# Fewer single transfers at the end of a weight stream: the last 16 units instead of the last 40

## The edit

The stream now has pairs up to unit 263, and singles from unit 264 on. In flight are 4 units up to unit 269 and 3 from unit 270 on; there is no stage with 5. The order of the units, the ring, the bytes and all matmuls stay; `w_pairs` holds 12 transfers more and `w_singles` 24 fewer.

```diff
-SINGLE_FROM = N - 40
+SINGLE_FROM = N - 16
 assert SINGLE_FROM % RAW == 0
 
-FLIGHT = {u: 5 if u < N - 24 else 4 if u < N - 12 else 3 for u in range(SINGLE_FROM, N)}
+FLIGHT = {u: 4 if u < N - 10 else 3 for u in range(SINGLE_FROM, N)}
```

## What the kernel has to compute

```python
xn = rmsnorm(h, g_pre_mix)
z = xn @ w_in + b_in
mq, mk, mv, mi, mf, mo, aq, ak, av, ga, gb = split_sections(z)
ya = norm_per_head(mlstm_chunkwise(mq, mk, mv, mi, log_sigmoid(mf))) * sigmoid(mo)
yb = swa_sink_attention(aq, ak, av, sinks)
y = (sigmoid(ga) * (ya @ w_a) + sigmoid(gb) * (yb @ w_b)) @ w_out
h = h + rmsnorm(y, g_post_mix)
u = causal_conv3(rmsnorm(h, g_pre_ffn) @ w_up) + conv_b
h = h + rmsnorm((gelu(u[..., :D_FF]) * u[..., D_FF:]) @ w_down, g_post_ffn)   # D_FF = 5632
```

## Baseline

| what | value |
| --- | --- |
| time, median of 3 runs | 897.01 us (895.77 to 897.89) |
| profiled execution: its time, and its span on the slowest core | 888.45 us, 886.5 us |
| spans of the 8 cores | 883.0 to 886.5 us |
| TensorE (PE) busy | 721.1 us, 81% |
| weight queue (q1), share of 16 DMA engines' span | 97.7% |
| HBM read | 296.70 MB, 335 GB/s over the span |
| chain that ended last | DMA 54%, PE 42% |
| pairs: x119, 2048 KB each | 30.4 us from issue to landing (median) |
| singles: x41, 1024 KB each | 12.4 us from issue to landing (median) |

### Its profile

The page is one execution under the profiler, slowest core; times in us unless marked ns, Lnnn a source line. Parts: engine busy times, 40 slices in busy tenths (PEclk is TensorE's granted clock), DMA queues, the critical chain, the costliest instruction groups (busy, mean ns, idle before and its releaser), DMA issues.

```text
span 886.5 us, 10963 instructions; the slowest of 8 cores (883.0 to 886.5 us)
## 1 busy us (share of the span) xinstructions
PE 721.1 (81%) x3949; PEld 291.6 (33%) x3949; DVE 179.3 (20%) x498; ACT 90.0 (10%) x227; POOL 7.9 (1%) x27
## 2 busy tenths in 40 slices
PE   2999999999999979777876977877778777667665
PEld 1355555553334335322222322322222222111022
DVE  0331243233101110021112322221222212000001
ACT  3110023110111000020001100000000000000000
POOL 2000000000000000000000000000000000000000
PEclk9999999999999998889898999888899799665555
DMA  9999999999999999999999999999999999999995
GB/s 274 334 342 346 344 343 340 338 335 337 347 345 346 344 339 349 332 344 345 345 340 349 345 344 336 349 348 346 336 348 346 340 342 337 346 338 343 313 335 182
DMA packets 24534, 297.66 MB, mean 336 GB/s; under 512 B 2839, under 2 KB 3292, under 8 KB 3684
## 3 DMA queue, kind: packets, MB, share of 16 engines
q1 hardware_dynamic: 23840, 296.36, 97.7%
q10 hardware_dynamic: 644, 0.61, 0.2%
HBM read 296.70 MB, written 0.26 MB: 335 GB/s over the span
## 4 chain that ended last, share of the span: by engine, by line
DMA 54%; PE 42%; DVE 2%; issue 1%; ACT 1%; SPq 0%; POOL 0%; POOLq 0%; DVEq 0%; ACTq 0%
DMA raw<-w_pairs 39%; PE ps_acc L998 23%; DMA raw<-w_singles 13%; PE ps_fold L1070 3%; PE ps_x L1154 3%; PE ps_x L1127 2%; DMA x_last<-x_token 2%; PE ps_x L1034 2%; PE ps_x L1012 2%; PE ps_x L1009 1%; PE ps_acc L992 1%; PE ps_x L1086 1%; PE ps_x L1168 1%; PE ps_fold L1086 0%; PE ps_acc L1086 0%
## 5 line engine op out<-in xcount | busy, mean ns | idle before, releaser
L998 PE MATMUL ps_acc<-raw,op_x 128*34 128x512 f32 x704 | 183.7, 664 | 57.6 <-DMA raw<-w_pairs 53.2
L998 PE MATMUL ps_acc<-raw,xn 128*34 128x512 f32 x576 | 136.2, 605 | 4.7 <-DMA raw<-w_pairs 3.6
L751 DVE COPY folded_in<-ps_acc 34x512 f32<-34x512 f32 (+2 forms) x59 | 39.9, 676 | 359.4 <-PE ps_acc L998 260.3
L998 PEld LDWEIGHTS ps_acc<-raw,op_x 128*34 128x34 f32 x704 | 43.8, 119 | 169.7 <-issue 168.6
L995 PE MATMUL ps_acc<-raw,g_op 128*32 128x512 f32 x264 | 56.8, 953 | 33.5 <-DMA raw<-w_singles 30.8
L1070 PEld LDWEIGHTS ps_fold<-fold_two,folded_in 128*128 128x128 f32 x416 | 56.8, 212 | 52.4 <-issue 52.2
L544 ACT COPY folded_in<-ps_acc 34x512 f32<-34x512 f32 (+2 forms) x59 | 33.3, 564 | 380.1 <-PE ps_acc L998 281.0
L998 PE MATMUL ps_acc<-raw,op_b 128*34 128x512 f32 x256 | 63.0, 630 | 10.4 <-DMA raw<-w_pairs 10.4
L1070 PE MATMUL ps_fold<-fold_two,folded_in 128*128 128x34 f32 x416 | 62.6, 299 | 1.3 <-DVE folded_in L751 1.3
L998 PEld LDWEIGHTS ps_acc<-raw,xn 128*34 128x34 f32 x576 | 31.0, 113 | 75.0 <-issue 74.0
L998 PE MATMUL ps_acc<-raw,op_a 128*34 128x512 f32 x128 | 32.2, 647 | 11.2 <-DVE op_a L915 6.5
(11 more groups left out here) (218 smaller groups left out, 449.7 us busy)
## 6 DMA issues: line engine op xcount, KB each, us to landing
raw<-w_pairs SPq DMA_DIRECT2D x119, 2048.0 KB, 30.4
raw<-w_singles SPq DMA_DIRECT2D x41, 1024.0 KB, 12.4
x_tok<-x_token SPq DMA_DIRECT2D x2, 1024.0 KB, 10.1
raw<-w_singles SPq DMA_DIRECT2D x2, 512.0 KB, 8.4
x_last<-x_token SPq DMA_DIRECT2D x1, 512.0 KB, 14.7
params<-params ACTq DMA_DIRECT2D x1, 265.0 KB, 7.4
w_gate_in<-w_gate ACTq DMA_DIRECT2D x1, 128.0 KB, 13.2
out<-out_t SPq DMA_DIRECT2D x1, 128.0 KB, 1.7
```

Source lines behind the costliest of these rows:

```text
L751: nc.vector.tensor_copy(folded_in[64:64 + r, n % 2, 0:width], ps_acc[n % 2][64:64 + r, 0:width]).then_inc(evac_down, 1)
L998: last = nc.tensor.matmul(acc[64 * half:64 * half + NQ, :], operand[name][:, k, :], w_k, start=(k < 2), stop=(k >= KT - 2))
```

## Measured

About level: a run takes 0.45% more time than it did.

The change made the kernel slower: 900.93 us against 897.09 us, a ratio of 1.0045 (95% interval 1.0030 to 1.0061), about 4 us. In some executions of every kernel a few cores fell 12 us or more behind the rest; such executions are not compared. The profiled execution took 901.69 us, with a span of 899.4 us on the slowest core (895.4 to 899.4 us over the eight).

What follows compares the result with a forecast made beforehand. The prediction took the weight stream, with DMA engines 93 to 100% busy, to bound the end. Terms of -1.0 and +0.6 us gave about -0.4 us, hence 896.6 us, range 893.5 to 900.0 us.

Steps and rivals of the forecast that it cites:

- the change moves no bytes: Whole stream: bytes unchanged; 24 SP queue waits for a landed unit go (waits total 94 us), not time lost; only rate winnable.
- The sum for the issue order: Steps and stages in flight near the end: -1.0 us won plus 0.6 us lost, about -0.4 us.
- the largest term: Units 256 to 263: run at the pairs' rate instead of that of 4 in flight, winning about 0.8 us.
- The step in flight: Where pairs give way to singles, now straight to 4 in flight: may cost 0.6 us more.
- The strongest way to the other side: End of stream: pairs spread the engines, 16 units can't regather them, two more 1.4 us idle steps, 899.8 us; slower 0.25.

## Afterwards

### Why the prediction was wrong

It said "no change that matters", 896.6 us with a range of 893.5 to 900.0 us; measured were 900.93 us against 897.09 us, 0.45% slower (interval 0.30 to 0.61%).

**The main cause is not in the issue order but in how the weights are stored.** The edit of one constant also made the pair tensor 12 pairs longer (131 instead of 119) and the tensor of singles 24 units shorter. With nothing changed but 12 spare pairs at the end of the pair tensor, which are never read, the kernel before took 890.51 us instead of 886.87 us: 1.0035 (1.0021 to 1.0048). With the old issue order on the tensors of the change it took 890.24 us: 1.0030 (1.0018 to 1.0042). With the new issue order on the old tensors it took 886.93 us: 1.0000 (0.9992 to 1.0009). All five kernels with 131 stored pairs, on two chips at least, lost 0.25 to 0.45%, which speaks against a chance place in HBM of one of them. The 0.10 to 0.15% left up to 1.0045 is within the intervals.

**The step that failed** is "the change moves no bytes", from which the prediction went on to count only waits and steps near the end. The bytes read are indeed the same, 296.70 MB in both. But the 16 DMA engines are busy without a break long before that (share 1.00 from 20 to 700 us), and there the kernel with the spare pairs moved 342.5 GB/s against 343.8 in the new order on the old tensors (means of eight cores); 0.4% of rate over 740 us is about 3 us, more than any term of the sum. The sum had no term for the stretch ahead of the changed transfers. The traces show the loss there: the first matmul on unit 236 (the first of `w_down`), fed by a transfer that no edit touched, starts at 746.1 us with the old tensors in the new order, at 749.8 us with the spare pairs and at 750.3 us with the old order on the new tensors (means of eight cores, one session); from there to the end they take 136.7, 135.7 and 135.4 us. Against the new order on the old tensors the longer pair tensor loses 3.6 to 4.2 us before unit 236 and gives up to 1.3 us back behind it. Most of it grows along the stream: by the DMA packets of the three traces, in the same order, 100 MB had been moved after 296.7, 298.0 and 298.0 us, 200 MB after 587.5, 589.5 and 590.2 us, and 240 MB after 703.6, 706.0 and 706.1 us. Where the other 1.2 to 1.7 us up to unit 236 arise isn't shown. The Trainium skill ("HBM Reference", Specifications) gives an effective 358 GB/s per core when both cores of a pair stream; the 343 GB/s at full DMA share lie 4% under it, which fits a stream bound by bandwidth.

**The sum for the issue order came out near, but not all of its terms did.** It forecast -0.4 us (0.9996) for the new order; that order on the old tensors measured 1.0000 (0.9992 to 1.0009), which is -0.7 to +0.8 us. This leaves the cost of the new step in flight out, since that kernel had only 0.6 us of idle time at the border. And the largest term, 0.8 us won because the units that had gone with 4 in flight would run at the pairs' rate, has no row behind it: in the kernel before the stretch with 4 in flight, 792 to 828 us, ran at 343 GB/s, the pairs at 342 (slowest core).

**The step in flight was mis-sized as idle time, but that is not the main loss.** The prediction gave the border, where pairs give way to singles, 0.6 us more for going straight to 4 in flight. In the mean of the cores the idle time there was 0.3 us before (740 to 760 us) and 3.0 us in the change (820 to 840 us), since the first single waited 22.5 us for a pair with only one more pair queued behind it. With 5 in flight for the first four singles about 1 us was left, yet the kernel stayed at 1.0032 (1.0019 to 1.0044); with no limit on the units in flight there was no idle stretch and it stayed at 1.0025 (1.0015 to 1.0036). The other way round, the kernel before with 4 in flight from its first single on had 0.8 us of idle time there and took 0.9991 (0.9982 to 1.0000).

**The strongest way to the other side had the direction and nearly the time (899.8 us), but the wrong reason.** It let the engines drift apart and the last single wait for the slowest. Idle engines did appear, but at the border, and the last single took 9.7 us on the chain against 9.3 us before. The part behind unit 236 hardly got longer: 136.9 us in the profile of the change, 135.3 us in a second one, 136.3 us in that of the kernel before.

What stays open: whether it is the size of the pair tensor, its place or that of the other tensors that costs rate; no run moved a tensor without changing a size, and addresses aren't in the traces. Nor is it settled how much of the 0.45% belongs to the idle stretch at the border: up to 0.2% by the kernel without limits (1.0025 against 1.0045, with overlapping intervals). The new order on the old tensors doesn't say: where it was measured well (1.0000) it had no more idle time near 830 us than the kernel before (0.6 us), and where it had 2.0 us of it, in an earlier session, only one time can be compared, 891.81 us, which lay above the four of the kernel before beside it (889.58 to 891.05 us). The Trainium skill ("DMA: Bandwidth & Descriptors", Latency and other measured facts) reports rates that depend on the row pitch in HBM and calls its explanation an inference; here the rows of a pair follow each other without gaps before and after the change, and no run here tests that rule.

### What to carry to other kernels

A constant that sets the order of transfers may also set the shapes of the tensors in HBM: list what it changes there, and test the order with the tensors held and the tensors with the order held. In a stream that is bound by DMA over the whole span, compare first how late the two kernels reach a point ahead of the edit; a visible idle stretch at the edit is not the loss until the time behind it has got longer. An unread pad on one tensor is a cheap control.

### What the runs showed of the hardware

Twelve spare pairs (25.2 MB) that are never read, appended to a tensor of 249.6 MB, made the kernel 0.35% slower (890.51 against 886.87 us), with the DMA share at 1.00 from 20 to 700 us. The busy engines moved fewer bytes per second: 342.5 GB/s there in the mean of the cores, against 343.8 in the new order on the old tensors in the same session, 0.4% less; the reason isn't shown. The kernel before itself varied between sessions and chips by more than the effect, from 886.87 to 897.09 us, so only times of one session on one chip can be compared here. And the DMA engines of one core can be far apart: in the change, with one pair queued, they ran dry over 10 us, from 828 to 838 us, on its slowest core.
════════
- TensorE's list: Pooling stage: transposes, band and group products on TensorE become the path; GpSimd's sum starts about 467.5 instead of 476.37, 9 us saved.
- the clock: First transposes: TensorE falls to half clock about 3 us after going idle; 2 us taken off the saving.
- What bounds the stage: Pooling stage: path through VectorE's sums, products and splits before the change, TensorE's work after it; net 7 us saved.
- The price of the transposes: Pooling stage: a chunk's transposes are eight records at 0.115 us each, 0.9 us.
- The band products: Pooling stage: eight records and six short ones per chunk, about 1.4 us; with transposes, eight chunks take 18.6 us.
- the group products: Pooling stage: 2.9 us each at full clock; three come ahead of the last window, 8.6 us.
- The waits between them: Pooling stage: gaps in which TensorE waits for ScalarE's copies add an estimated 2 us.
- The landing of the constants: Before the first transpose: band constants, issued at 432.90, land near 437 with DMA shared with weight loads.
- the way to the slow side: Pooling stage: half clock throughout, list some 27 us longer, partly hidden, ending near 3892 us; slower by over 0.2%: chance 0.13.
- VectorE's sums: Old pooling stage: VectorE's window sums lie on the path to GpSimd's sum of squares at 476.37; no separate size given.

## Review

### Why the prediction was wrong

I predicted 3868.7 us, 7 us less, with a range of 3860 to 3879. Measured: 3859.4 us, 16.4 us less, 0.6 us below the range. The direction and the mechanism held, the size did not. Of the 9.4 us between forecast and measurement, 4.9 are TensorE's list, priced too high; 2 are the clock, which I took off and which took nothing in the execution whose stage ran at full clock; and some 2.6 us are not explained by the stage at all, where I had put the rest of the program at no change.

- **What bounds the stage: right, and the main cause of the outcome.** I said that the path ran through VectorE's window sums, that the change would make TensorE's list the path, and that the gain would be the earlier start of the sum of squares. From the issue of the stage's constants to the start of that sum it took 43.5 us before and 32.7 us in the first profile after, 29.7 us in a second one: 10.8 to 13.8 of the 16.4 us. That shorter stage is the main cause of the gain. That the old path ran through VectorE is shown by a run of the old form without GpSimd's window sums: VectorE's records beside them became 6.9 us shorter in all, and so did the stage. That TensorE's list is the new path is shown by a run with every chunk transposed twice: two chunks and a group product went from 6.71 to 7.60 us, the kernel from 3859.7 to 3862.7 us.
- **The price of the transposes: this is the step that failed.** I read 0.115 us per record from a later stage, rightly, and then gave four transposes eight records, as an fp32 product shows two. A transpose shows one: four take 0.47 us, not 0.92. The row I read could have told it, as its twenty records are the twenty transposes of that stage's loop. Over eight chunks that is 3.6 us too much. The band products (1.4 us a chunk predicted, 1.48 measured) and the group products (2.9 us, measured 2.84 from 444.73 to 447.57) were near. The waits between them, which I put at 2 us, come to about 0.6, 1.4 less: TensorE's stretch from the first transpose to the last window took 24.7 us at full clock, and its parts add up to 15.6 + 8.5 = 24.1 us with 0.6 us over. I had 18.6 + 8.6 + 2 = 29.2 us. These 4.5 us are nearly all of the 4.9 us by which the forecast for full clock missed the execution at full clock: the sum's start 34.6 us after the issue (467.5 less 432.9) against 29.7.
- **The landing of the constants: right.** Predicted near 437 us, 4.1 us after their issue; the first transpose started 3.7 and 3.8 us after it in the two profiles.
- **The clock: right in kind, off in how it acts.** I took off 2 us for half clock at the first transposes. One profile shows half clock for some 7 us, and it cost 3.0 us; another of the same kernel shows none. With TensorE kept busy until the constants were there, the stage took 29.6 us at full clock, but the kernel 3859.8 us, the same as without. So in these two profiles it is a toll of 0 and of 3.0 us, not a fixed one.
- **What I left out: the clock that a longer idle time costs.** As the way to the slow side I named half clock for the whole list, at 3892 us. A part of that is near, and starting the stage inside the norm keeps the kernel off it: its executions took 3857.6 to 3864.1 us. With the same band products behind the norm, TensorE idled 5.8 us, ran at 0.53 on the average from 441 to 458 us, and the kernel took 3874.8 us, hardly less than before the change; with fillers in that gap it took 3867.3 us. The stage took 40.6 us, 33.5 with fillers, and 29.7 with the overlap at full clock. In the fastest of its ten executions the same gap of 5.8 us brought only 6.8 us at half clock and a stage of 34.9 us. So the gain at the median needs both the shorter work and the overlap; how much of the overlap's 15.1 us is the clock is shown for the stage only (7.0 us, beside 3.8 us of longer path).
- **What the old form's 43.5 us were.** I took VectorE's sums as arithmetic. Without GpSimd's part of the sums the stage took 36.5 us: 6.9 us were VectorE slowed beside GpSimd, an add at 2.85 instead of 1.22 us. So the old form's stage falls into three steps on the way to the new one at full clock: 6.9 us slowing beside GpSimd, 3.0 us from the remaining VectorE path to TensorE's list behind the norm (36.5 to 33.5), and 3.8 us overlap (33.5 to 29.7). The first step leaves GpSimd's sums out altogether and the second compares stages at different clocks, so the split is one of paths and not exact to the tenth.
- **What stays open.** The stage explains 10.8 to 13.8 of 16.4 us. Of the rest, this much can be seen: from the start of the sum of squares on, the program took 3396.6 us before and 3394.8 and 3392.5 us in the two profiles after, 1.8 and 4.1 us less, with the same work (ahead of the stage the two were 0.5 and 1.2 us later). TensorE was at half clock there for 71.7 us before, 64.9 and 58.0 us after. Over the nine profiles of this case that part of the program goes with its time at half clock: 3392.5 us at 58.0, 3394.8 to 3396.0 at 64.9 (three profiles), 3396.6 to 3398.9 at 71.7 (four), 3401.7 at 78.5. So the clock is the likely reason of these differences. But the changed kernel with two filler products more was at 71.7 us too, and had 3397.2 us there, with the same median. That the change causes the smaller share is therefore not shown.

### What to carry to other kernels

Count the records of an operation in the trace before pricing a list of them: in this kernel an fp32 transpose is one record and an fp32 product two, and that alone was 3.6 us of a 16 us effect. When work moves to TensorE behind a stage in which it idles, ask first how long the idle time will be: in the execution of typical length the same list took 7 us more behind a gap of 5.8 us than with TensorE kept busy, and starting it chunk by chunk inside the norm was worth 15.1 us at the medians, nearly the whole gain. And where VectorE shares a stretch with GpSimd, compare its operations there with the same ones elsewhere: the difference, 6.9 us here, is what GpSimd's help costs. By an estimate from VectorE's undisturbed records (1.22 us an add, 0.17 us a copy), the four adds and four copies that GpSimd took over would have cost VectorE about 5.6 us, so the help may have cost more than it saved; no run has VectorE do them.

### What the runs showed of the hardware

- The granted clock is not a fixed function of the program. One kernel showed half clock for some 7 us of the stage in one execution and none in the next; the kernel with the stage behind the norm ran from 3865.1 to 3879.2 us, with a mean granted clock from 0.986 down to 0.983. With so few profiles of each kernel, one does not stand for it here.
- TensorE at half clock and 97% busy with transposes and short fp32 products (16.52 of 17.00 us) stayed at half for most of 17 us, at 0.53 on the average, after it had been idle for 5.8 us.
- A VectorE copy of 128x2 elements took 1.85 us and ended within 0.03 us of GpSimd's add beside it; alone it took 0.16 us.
════════
Show all lines from the records above where the word "kind" occurs.

## 3 DMA queue, kind: packets, MB, share of 16 engines
- **The clock: right in kind, off in how it acts.** I took off 2 us for half clock at the first transposes. One profile shows half clock for some 7 us, and it cost 3.0 us; another of the same kernel shows none. With TensorE kept busy until the constants were there, the stage took 29.6 us at full clock, but the kernel 3859.8 us, the same as without. So in these two profiles it is a toll of 0 and of 3.0 us, not a fixed one.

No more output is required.